> **PROBLEM DETAILS**: Search the records below for the string "gather" and report only the number of lines that contain it.

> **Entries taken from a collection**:
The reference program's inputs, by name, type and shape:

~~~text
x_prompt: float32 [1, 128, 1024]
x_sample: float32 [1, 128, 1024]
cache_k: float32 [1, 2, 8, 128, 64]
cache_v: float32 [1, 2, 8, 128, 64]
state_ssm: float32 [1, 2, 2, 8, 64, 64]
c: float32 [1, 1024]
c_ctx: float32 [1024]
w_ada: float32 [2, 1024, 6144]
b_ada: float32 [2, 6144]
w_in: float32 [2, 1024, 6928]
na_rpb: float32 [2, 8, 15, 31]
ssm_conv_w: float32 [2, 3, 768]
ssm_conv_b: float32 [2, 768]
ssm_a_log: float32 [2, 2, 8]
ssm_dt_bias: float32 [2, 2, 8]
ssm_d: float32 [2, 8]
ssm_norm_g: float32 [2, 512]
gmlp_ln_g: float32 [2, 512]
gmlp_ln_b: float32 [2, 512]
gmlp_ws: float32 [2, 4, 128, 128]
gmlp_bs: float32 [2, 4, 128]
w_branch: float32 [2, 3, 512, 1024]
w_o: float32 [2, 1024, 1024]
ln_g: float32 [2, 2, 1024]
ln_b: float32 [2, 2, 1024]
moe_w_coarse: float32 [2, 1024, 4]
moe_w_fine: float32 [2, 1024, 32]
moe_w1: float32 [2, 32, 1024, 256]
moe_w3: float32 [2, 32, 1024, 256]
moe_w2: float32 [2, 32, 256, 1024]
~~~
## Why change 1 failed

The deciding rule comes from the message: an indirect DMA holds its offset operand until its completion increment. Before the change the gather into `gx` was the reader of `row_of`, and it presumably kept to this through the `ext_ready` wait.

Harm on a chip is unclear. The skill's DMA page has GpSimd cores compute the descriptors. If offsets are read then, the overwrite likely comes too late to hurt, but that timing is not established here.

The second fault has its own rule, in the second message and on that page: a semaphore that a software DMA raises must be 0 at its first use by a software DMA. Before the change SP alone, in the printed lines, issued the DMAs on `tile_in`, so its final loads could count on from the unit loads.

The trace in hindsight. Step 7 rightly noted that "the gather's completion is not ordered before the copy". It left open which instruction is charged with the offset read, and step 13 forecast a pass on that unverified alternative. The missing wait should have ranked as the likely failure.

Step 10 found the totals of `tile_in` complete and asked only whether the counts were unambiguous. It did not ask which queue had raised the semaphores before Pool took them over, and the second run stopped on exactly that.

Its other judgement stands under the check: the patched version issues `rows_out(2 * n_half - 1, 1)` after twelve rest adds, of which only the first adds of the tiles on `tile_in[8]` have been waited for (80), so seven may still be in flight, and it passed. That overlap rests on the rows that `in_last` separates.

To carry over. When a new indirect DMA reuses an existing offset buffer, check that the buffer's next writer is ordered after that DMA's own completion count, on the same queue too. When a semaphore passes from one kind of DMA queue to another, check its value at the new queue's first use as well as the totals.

> **TASK RESPONSE**: 2